_EXERCISE INSTRUCTIONS:_
Find the line containing "1. Hunks in order." in the records below. Copy exactly that line and each one after it, ending at the line containing "3. Counts of", and nothing more.

_RECORDS FOR THIS EXERCISE:_
╭──

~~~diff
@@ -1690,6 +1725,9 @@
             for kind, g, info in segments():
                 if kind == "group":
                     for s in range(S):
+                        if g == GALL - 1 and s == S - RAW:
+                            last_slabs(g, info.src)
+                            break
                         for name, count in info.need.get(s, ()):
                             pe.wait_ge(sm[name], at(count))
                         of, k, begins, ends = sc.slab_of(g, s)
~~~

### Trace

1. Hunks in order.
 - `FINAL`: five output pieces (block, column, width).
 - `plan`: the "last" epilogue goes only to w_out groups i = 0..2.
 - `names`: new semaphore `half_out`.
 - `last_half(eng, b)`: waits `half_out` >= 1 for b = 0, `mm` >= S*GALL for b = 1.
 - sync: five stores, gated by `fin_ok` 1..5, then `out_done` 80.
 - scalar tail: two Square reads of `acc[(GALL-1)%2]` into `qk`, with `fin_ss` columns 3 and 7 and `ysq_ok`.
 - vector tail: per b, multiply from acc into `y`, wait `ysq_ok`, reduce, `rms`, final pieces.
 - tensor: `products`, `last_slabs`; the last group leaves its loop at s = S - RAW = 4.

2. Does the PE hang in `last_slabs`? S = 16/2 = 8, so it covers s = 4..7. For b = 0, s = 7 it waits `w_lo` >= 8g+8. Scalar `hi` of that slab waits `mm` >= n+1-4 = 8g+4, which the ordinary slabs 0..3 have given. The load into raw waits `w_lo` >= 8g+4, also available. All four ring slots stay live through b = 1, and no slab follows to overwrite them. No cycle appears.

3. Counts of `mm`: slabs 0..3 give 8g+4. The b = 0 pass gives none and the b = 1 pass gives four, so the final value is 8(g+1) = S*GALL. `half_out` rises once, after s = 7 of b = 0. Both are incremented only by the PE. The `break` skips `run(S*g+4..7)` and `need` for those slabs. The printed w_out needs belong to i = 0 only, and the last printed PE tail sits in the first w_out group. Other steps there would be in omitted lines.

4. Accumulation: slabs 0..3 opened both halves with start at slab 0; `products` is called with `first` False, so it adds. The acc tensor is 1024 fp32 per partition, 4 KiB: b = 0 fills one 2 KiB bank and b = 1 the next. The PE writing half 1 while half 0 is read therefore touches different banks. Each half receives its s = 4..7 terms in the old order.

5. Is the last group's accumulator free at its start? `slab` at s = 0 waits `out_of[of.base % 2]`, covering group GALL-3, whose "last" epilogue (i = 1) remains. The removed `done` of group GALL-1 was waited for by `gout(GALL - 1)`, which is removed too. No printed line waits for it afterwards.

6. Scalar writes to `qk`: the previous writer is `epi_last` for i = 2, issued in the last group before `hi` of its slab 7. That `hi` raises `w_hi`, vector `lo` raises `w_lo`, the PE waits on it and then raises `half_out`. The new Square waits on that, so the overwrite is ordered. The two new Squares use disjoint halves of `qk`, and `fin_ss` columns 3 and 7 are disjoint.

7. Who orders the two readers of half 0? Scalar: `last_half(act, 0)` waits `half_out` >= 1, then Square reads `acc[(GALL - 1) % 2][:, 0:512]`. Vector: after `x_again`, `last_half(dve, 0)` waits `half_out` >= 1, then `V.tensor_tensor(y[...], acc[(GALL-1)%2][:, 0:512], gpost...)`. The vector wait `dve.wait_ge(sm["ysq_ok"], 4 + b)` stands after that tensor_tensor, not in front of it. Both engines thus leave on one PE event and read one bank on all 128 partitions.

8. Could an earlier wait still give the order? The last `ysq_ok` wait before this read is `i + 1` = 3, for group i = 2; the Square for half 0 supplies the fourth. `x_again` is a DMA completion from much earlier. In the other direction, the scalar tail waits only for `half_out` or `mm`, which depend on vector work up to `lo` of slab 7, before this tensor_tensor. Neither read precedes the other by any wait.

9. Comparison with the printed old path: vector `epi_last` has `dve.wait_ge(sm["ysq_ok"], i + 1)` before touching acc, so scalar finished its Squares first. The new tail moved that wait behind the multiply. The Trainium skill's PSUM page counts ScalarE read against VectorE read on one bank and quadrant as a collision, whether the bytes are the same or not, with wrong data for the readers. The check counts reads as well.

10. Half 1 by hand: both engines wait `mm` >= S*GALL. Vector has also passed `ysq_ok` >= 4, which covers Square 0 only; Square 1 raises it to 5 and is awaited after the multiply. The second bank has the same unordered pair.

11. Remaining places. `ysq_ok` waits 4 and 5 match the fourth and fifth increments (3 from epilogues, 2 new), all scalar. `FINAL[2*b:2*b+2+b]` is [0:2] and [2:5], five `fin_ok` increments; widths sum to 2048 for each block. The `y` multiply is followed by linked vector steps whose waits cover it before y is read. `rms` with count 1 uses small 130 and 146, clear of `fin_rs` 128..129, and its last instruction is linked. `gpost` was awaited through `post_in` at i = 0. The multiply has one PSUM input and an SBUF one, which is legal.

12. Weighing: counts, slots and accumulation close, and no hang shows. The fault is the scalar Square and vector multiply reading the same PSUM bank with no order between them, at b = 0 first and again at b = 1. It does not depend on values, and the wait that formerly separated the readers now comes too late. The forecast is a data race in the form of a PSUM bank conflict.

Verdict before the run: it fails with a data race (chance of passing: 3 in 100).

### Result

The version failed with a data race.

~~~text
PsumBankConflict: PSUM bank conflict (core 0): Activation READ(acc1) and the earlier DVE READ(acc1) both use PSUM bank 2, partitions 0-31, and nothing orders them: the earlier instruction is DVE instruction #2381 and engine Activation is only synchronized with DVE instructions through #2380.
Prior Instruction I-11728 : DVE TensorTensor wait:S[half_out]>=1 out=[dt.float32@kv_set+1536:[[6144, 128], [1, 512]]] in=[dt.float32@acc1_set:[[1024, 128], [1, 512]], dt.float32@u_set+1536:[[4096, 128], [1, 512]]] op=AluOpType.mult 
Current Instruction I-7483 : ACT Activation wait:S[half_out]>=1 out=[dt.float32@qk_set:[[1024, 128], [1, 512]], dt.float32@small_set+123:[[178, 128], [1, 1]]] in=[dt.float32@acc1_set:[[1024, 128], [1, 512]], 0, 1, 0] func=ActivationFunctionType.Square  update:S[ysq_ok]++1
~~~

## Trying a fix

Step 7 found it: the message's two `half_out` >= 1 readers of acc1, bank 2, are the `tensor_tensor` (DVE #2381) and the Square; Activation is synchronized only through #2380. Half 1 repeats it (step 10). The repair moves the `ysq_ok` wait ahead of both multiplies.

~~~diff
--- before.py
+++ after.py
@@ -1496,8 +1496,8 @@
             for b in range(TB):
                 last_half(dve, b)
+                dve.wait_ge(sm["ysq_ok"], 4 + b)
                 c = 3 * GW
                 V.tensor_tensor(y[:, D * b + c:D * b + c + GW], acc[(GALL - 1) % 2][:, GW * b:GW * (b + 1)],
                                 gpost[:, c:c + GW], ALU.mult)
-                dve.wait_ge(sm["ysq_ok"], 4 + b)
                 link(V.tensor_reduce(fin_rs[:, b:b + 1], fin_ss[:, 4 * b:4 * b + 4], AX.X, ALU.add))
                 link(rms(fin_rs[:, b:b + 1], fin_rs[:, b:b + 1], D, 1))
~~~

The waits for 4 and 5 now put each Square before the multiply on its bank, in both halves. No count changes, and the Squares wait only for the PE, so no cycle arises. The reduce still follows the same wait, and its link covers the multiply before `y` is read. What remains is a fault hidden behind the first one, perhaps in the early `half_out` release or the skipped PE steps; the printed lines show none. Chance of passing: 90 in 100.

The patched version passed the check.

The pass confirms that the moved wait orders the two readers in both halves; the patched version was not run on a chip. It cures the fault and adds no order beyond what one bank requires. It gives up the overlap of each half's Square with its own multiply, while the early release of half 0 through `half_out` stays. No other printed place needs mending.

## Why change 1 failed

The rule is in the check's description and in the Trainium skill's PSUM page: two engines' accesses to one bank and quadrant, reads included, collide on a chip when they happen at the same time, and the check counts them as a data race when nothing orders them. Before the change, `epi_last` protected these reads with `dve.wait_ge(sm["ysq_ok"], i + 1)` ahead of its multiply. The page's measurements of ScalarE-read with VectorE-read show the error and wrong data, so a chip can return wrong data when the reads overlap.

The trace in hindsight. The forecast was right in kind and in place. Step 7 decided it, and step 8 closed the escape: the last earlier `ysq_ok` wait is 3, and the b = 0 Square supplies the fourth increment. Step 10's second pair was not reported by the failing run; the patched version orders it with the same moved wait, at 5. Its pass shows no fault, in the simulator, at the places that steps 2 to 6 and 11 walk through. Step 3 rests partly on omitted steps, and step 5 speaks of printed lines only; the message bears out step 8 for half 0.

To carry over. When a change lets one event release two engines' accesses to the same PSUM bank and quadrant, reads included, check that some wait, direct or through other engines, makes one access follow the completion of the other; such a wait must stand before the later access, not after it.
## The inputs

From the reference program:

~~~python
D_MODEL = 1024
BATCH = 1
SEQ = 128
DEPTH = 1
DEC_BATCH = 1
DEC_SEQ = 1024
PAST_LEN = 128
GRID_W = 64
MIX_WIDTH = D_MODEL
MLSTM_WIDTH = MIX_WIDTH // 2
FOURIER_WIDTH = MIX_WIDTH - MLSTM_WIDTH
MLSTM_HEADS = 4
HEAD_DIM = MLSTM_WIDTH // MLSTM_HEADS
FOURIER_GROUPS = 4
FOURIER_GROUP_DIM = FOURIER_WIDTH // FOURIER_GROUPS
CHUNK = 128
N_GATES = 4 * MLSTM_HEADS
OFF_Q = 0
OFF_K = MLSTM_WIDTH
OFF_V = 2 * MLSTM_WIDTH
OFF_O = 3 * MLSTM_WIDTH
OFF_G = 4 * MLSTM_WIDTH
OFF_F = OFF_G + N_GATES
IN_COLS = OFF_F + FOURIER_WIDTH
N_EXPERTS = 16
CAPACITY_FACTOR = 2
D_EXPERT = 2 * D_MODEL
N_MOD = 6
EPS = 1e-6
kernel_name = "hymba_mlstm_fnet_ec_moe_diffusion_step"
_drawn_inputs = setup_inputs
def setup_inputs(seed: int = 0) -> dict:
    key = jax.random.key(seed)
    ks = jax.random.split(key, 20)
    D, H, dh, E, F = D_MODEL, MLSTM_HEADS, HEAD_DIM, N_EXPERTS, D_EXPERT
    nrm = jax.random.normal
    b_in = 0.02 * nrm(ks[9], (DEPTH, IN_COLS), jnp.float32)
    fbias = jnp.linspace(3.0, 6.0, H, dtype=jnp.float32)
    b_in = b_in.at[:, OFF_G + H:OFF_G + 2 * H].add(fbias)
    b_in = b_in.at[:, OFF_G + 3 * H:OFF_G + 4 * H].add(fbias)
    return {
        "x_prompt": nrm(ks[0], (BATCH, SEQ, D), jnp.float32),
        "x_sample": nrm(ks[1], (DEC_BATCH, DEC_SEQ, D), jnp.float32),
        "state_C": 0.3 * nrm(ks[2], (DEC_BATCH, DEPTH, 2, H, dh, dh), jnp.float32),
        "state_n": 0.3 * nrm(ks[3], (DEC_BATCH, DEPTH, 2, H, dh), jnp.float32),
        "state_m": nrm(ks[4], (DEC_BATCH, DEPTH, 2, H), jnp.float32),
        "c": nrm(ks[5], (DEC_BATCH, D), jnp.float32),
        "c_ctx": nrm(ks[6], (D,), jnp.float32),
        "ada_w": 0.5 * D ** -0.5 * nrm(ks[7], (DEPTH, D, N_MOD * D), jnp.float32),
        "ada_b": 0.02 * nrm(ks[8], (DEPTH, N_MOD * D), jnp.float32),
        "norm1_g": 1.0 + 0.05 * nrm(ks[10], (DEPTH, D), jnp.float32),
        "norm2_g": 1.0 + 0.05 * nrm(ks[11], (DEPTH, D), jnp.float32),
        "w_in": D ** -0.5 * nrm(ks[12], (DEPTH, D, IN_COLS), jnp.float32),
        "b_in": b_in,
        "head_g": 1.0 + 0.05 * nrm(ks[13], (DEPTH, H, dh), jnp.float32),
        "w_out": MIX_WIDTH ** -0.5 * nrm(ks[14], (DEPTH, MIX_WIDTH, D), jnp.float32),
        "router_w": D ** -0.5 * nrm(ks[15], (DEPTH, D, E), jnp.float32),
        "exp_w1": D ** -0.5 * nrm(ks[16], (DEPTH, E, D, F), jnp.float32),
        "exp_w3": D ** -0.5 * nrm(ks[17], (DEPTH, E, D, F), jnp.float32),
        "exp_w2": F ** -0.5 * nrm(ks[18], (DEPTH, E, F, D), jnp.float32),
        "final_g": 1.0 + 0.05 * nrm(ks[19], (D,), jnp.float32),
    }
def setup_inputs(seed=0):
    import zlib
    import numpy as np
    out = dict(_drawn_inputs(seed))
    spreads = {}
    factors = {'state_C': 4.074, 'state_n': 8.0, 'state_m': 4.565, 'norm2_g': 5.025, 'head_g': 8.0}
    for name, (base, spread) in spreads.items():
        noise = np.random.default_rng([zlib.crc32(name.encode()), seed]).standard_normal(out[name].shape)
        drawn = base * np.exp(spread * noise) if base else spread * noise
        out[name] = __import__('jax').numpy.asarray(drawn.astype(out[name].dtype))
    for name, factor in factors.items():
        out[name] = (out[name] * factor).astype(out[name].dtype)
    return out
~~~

╰──

_ANSWER TO THIS PROBLEM:_
1. Hunks in order.
 - `FINAL`: five output pieces (block, column, width).
 - `plan`: the "last" epilogue goes only to w_out groups i = 0..2.
 - `names`: new semaphore `half_out`.
 - `last_half(eng, b)`: waits `half_out` >= 1 for b = 0, `mm` >= S*GALL for b = 1.
 - sync: five stores, gated by `fin_ok` 1..5, then `out_done` 80.
 - scalar tail: two Square reads of `acc[(GALL-1)%2]` into `qk`, with `fin_ss` columns 3 and 7 and `ysq_ok`.
 - vector tail: per b, multiply from acc into `y`, wait `ysq_ok`, reduce, `rms`, final pieces.
 - tensor: `products`, `last_slabs`; the last group leaves its loop at s = S - RAW = 4.

2. Does the PE hang in `last_slabs`? S = 16/2 = 8, so it covers s = 4..7. For b = 0, s = 7 it waits `w_lo` >= 8g+8. Scalar `hi` of that slab waits `mm` >= n+1-4 = 8g+4, which the ordinary slabs 0..3 have given. The load into raw waits `w_lo` >= 8g+4, also available. All four ring slots stay live through b = 1, and no slab follows to overwrite them. No cycle appears.

3. Counts of `mm`: slabs 0..3 give 8g+4. The b = 0 pass gives none and the b = 1 pass gives four, so the final value is 8(g+1) = S*GALL. `half_out` rises once, after s = 7 of b = 0. Both are incremented only by the PE. The `break` skips `run(S*g+4..7)` and `need` for those slabs. The printed w_out needs belong to i = 0 only, and the last printed PE tail sits in the first w_out group. Other steps there would be in omitted lines.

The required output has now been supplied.